What is expected - Give back exactly the lines of the material below, starting with the line with "The kernel with" and going on through the line with "Parts of the".

=== Section Start ===

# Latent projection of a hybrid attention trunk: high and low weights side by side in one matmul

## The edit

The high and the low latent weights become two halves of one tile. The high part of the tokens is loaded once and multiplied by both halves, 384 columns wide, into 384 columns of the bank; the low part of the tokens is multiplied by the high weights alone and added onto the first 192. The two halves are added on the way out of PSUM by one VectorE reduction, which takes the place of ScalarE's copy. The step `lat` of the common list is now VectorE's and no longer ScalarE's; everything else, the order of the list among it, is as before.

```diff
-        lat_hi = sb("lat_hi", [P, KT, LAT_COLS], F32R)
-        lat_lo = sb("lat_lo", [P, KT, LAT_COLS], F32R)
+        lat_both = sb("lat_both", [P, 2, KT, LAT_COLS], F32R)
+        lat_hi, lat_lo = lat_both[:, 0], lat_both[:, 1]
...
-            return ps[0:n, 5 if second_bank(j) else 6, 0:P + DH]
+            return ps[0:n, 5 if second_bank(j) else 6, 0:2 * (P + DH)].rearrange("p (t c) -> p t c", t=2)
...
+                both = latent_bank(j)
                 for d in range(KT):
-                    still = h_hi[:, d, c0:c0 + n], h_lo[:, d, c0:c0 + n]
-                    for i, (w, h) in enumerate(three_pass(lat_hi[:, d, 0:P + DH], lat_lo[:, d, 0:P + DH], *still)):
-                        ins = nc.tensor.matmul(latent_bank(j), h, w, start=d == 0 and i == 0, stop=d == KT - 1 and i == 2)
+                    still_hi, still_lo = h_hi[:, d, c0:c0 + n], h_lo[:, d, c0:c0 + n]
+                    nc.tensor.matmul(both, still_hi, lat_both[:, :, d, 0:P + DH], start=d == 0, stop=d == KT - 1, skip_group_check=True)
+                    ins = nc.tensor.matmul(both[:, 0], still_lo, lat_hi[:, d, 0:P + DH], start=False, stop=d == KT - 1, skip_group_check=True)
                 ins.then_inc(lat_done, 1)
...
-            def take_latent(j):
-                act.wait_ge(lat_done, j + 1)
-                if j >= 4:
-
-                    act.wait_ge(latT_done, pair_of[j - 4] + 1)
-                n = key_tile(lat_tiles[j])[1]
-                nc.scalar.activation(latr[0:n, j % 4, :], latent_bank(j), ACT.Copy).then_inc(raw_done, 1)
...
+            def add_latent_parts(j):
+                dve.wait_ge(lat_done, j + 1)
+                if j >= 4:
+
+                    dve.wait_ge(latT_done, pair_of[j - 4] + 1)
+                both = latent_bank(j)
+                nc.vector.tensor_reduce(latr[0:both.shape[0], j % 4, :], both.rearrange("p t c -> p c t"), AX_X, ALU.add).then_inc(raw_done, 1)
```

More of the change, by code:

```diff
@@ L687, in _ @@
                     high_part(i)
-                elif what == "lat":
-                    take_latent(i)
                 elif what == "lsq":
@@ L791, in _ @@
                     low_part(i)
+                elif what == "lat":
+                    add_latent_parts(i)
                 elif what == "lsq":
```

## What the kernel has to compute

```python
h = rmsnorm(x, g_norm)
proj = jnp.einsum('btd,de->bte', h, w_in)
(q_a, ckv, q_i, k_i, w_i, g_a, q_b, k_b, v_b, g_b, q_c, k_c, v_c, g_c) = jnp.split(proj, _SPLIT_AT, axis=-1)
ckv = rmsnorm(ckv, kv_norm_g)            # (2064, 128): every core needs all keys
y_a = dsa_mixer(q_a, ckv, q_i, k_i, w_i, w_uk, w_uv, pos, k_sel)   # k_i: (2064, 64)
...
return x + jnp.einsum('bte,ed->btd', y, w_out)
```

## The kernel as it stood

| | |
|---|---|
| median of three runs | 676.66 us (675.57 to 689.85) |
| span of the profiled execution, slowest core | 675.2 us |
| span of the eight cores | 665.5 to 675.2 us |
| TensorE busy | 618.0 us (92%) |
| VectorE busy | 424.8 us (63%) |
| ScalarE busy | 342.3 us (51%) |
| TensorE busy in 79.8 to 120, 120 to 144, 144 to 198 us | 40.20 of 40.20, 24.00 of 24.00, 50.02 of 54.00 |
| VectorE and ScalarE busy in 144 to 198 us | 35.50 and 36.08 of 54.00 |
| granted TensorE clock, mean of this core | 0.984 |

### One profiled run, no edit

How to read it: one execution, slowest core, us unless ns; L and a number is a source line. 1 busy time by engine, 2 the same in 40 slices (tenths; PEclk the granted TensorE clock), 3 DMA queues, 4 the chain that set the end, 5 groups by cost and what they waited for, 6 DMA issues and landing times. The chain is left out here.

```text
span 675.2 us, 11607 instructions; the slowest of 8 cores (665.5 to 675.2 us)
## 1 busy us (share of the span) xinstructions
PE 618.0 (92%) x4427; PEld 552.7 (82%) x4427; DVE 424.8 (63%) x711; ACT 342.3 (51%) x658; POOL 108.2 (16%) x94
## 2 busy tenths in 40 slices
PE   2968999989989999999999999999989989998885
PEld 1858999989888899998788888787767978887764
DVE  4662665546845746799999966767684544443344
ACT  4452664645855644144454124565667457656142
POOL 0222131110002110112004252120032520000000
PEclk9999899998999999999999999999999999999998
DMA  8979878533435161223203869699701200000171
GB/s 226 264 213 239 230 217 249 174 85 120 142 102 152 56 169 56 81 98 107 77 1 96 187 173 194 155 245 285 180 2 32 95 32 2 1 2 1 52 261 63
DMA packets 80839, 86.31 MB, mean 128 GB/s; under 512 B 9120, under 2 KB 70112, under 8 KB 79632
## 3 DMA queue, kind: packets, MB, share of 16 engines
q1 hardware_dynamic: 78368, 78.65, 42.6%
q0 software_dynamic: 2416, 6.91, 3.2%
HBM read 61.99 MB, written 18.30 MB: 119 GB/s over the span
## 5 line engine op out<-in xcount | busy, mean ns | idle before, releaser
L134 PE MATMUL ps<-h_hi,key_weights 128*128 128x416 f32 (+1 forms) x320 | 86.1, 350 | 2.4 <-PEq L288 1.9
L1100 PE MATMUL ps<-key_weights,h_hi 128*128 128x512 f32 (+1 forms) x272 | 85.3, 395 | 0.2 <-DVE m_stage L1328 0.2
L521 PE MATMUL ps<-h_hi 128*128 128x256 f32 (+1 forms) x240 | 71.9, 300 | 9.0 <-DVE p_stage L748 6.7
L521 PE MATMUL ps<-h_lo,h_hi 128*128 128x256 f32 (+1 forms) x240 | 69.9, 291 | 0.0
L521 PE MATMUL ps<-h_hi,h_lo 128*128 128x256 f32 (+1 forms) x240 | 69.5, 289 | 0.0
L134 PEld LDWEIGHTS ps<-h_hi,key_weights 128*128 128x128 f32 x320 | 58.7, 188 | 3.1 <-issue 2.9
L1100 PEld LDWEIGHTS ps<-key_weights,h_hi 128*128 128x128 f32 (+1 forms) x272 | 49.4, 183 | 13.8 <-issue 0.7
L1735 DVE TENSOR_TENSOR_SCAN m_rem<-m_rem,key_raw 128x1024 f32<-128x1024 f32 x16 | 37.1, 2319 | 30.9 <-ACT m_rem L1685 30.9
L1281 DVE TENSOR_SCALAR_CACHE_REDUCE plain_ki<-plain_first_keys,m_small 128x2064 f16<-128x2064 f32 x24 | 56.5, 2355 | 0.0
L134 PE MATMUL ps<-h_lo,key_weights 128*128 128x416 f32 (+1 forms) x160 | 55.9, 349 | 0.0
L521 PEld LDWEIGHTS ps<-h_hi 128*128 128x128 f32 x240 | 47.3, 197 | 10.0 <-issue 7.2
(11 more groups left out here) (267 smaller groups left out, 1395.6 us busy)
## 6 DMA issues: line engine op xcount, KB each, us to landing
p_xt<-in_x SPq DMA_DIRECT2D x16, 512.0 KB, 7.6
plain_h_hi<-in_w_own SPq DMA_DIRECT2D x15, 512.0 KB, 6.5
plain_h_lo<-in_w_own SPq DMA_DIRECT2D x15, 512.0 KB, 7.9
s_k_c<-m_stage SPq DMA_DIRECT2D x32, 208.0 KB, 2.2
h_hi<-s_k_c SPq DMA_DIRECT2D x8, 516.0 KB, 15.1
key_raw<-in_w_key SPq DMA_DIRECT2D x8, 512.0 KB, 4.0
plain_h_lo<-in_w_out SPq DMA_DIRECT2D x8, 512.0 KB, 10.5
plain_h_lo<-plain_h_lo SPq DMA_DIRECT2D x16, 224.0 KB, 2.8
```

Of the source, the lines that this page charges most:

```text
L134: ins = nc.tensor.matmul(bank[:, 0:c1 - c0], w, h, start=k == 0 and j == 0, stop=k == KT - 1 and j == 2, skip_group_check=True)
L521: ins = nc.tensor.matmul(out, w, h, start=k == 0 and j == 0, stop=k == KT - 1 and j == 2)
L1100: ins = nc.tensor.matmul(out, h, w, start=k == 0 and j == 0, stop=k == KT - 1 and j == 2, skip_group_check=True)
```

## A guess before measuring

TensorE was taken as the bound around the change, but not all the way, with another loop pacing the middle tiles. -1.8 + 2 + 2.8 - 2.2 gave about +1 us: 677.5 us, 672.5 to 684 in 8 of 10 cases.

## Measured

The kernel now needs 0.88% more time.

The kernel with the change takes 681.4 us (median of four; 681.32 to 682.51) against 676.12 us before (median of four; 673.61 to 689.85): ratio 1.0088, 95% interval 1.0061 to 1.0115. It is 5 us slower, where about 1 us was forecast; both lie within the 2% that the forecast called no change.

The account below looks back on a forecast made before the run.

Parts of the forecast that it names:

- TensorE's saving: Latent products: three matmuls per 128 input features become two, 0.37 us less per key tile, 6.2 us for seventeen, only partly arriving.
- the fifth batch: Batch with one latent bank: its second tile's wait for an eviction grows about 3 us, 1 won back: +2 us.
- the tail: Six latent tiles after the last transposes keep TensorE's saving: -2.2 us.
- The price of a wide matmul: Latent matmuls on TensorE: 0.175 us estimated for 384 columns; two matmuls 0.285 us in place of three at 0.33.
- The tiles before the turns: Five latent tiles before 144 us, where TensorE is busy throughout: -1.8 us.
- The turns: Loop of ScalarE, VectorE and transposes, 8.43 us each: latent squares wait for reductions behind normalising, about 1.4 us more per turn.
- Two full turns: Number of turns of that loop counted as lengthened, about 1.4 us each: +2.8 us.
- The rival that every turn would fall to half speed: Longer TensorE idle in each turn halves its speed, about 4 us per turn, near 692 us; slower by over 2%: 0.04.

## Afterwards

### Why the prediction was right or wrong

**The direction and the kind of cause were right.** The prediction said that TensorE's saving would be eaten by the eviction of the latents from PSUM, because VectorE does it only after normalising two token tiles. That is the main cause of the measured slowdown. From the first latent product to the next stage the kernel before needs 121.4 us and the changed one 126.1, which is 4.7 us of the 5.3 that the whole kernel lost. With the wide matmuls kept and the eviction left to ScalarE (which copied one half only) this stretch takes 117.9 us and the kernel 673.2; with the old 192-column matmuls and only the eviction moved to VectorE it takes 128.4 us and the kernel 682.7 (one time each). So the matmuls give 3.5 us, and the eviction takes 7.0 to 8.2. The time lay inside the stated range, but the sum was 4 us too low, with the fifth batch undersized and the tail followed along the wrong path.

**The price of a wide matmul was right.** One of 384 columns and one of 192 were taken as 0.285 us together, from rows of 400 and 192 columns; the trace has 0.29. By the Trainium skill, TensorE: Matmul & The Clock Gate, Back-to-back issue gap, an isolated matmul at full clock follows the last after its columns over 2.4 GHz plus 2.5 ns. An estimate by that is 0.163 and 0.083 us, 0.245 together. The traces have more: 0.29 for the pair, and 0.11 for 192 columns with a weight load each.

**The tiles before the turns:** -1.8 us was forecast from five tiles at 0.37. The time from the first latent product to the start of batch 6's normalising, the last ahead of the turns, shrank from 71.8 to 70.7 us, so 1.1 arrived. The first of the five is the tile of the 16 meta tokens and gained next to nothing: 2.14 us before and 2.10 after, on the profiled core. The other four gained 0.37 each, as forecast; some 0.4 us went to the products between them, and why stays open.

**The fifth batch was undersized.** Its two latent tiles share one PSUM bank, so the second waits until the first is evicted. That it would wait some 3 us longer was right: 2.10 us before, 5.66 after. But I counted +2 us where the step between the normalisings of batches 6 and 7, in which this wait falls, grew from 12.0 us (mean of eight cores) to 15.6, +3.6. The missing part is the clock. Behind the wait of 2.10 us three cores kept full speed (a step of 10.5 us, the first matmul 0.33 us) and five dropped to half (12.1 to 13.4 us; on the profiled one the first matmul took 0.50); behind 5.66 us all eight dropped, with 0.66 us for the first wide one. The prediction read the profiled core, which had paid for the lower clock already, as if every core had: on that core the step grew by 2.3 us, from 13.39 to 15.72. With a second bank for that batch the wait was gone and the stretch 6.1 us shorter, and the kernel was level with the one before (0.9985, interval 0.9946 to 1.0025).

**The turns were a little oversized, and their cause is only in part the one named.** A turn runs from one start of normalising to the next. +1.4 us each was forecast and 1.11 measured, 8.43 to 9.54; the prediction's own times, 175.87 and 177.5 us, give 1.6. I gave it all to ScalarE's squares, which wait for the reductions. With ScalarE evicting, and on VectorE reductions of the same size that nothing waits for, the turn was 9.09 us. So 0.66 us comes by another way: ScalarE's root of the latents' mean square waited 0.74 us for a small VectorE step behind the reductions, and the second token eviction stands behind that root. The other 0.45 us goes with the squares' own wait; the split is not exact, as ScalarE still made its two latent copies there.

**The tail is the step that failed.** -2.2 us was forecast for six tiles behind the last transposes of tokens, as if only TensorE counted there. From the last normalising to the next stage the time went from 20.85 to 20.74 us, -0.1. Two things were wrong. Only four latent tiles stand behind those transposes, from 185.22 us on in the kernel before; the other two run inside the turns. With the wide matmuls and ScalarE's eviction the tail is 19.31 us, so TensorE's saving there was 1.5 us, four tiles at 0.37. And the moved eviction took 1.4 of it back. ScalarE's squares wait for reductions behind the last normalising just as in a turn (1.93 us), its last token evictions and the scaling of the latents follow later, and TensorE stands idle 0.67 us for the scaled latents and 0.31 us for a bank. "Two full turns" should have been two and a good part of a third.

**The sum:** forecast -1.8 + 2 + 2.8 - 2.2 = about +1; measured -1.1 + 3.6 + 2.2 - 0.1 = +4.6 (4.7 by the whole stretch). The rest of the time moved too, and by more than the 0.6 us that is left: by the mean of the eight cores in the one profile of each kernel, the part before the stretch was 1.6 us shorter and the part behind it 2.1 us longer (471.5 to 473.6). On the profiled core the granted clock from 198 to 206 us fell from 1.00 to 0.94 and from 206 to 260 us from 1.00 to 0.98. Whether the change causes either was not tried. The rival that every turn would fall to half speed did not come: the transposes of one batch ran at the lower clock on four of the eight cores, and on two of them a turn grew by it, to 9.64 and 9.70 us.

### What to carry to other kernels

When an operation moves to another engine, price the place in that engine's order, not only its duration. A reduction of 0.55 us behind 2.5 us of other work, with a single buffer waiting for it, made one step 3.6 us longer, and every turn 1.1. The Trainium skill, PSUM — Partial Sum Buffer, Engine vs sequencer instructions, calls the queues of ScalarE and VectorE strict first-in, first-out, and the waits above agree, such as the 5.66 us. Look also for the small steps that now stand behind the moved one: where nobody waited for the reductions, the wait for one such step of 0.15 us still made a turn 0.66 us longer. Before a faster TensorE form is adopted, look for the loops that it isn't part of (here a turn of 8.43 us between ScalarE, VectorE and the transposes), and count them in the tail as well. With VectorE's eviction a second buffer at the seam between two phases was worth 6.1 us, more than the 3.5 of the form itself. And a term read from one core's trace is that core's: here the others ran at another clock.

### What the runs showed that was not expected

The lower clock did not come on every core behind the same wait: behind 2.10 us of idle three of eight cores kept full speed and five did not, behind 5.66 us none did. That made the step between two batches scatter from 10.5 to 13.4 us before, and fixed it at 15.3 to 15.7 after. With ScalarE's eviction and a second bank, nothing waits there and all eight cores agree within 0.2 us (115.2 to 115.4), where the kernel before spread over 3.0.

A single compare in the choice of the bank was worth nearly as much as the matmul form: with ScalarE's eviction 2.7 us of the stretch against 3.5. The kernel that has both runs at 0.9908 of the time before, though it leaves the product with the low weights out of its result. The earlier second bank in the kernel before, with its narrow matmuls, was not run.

=== Section End ===

Finished task -
The kernel with the change takes 681.4 us (median of four; 681.32 to 682.51) against 676.12 us before (median of four; 673.61 to 689.85): ratio 1.0088, 95% interval 1.0061 to 1.0115. It is 5 us slower, where about 1 us was forecast; both lie within the 2% that the forecast called no change.

The account below looks back on a forecast made before the run.

Parts of the forecast that it names:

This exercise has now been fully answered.